[Saved data entries]
_ _ _ _ _ _ _
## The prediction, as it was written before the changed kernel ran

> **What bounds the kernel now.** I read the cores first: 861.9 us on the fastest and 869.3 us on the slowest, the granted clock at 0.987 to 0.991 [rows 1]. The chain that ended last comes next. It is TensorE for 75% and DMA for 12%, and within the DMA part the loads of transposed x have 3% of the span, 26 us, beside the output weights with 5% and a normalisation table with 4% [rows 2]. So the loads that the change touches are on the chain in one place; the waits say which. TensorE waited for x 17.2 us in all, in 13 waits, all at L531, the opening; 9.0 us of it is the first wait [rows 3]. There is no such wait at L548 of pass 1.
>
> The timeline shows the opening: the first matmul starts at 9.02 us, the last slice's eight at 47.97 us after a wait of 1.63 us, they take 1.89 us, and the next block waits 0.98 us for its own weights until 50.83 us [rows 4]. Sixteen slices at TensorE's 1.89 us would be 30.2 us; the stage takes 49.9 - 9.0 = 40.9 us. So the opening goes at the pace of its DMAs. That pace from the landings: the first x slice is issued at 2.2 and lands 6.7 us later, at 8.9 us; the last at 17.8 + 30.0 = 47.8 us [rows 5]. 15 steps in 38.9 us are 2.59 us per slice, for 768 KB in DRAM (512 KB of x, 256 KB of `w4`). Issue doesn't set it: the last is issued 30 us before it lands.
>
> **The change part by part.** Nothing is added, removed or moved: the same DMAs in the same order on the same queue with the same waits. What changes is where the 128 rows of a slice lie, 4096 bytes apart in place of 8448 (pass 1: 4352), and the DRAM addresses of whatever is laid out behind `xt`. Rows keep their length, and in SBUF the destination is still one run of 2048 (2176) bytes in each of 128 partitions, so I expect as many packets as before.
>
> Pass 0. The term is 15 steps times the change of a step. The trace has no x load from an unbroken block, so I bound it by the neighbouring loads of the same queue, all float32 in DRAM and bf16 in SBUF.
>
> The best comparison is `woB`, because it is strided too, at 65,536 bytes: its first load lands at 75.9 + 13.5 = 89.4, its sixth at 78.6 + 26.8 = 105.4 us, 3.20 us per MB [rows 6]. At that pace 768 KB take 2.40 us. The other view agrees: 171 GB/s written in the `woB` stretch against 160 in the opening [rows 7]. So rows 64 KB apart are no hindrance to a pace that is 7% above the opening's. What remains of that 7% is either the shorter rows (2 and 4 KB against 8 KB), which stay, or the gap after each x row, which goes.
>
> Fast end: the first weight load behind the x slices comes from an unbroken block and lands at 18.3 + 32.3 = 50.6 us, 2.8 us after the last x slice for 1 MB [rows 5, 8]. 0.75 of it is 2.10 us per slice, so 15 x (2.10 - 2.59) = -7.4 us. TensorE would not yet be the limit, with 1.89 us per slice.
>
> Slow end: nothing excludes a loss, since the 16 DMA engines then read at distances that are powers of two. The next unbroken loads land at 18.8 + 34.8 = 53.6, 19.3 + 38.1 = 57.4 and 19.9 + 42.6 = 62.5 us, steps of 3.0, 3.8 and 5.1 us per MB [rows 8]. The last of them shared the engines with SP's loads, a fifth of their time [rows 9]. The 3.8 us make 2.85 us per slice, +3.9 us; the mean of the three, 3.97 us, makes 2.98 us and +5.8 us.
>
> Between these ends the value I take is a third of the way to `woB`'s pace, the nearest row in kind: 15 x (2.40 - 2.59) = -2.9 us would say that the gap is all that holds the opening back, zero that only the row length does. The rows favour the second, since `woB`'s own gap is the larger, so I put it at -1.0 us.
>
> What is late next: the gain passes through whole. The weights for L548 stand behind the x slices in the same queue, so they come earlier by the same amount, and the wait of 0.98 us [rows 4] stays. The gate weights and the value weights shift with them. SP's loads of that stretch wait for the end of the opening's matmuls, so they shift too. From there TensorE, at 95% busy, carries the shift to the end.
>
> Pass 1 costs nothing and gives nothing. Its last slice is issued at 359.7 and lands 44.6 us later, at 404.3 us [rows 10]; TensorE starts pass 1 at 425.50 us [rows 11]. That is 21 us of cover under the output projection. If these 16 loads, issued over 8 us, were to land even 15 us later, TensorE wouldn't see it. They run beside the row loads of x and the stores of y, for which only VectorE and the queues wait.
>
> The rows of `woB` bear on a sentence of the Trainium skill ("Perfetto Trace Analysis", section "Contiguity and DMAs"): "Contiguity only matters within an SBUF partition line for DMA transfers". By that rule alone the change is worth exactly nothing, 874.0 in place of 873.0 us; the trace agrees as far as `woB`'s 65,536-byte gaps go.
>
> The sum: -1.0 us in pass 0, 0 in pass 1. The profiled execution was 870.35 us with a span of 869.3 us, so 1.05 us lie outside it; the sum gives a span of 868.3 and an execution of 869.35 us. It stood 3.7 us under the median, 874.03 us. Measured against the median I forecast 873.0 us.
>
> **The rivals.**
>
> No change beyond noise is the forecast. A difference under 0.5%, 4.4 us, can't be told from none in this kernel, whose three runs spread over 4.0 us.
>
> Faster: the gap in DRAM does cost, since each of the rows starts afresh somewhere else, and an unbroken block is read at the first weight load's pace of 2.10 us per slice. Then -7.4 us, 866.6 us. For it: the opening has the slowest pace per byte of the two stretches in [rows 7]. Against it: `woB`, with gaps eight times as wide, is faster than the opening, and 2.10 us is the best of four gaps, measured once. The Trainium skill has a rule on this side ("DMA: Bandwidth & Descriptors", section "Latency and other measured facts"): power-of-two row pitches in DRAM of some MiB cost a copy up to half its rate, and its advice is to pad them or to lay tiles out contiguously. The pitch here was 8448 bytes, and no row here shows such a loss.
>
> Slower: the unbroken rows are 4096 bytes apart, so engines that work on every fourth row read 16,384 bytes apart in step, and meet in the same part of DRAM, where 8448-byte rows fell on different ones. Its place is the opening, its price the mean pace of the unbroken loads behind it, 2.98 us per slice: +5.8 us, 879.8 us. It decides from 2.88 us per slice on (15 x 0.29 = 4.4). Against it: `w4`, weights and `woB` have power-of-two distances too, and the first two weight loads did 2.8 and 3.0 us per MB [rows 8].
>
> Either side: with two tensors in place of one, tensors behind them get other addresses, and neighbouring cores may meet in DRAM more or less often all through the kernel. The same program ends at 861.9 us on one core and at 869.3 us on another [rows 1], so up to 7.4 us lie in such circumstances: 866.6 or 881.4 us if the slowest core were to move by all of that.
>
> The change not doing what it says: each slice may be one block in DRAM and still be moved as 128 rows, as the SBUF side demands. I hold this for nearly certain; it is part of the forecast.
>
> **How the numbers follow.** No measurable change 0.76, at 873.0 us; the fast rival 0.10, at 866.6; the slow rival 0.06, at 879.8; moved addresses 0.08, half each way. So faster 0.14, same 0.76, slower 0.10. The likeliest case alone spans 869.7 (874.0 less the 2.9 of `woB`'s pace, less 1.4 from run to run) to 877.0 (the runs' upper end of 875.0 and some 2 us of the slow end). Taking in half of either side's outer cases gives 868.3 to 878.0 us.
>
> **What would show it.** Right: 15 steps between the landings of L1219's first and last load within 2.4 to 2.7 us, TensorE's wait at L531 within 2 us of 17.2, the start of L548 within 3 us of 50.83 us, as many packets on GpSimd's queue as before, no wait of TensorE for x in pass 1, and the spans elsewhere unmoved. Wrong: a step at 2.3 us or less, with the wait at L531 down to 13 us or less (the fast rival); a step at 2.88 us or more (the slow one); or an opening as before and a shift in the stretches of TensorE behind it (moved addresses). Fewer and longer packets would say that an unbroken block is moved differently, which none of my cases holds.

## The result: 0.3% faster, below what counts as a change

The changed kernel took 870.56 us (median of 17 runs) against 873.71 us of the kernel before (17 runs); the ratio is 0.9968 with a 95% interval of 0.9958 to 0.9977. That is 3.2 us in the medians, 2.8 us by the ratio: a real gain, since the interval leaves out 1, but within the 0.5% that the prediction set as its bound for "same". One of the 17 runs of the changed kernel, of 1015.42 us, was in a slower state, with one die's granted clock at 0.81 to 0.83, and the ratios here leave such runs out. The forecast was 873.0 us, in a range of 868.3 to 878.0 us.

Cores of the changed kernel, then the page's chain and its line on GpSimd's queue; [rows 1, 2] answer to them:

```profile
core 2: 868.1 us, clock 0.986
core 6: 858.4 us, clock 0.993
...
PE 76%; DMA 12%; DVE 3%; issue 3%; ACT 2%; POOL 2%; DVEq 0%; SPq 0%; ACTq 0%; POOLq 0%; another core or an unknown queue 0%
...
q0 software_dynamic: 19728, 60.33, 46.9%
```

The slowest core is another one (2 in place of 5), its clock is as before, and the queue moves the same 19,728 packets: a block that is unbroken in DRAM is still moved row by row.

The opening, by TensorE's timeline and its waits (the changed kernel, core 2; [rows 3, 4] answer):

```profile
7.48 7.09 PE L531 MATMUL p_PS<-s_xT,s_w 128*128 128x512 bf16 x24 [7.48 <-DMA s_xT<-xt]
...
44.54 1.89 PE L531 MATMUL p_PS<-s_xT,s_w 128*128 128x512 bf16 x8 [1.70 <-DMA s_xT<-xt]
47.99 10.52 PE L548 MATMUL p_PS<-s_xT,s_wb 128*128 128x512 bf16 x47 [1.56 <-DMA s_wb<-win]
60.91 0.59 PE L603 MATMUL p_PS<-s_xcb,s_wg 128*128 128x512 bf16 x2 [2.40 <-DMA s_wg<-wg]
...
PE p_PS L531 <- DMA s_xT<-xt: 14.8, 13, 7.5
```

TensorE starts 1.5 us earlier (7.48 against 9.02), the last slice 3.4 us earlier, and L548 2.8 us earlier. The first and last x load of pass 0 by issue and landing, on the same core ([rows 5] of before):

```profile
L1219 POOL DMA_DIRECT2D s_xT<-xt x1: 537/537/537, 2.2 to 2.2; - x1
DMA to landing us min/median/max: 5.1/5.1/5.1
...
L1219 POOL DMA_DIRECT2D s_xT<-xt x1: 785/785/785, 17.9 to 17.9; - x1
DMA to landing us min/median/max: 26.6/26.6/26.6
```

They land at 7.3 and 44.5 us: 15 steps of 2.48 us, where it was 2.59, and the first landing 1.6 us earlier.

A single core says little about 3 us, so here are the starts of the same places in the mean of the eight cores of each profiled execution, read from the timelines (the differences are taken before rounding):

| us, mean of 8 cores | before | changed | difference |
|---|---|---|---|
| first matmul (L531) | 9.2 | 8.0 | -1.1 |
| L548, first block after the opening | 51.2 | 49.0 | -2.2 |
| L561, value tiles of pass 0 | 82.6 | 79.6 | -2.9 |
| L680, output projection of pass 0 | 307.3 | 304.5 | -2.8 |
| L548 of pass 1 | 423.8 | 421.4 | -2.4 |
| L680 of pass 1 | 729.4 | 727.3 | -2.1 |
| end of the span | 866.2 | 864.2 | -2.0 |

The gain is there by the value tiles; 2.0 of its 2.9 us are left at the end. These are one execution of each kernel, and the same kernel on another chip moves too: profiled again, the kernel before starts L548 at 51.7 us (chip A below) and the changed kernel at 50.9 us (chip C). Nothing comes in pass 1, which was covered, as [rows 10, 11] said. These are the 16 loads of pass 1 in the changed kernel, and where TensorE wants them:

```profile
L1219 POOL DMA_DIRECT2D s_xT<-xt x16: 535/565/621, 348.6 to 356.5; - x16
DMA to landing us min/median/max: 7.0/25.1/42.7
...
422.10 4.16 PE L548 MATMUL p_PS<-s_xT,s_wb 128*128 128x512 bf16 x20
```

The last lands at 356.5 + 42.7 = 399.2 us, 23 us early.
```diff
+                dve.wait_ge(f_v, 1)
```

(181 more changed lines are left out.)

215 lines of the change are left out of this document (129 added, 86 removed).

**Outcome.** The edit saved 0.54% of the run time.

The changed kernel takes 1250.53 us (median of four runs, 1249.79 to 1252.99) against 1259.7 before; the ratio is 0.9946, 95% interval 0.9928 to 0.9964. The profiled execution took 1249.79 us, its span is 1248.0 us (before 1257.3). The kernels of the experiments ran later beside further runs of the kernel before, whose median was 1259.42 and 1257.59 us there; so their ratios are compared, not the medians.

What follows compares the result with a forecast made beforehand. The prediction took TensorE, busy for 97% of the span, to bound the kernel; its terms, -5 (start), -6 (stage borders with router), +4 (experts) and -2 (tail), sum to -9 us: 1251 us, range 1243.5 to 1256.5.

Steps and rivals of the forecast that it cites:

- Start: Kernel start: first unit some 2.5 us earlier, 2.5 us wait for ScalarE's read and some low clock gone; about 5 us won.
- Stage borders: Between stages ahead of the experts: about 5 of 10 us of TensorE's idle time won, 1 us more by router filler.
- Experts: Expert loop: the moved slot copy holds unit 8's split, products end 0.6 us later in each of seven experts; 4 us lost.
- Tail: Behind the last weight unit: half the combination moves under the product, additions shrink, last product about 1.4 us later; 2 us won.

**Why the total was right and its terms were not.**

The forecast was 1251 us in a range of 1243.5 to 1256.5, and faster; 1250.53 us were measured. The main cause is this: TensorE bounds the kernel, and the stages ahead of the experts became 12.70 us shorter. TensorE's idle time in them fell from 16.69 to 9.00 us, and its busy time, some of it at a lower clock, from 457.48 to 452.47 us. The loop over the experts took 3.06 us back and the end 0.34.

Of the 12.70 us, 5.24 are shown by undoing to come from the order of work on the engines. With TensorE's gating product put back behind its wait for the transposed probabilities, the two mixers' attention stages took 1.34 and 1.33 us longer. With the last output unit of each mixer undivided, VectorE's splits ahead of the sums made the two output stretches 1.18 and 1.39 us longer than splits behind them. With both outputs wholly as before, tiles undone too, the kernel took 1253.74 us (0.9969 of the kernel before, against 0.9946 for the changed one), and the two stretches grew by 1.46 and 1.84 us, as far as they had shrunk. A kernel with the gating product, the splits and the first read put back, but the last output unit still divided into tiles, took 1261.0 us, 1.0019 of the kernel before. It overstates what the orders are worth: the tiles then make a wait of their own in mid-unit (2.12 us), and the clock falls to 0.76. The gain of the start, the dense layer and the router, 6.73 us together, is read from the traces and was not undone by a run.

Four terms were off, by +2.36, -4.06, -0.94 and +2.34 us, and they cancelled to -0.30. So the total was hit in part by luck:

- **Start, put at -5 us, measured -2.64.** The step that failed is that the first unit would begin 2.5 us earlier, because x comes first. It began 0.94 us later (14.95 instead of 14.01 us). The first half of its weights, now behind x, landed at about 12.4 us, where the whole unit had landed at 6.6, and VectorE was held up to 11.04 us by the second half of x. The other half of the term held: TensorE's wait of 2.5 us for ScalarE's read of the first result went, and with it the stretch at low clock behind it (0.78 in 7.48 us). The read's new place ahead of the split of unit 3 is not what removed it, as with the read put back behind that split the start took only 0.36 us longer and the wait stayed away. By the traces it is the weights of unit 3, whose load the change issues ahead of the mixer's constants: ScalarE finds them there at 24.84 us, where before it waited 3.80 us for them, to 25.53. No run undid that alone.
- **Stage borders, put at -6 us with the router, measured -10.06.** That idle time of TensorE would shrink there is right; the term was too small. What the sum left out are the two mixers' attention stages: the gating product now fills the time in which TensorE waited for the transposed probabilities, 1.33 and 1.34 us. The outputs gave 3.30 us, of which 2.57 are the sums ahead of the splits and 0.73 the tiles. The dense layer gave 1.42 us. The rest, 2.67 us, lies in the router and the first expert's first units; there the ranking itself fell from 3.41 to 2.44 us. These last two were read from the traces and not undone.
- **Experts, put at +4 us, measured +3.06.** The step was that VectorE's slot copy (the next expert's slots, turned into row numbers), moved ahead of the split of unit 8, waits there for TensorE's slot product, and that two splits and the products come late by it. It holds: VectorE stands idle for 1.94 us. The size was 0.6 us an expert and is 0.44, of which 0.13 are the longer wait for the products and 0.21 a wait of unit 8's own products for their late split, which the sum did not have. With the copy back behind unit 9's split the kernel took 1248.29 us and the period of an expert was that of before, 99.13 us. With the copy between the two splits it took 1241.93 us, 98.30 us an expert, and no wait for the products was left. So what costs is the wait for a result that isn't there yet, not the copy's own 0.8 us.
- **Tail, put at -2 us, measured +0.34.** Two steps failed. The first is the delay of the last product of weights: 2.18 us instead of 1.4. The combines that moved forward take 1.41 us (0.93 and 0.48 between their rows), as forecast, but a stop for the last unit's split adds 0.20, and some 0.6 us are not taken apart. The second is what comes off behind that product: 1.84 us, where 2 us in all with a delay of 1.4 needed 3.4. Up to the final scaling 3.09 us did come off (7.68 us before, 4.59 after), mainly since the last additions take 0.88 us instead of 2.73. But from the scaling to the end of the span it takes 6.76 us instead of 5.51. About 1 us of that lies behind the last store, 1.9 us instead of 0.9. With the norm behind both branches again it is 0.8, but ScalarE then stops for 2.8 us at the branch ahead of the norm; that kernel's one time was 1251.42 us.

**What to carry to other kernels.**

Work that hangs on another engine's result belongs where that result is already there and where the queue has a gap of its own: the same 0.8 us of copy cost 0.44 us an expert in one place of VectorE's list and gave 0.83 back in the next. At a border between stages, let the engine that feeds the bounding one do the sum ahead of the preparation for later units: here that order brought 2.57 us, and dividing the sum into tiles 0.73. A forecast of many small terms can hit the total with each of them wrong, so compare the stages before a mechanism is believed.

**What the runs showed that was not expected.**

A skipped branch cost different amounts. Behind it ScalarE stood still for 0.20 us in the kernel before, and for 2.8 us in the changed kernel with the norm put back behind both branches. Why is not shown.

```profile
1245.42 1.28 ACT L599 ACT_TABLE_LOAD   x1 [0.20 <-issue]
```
_ _ _ _ _ _ _
● **Problem description**
Give back, exactly as written, the stretch from the line with "- **Tail, put" through the line with "was not expected.**", and no other lines from the records above.

● **Output for this exercise**
- **Tail, put at -2 us, measured +0.34.** Two steps failed. The first is the delay of the last product of weights: 2.18 us instead of 1.4. The combines that moved forward take 1.41 us (0.93 and 0.48 between their rows), as forecast, but a stop for the last unit's split adds 0.20, and some 0.6 us are not taken apart. The second is what comes off behind that product: 1.84 us, where 2 us in all with a delay of 1.4 needed 3.4. Up to the final scaling 3.09 us did come off (7.68 us before, 4.59 after), mainly since the last additions take 0.88 us instead of 2.73. But from the scaling to the end of the span it takes 6.76 us instead of 5.51. About 1 us of that lies behind the last store, 1.9 us instead of 0.9. With the norm behind both branches again it is 0.8, but ScalarE then stops for 2.8 us at the branch ahead of the norm; that kernel's one time was 1251.42 us.

**What to carry to other kernels.**

Work that hangs on another engine's result belongs where that result is already there and where the queue has a gap of its own: the same 0.8 us of copy cost 0.44 us an expert in one place of VectorE's list and gave 0.83 back in the next. At a border between stages, let the engine that feeds the bounding one do the sum ahead of the preparation for later units: here that order brought 2.57 us, and dividing the sum into tiles 0.73. A forecast of many small terms can hit the total with each of them wrong, so compare the stages before a mechanism is believed.

**What the runs showed that was not expected.**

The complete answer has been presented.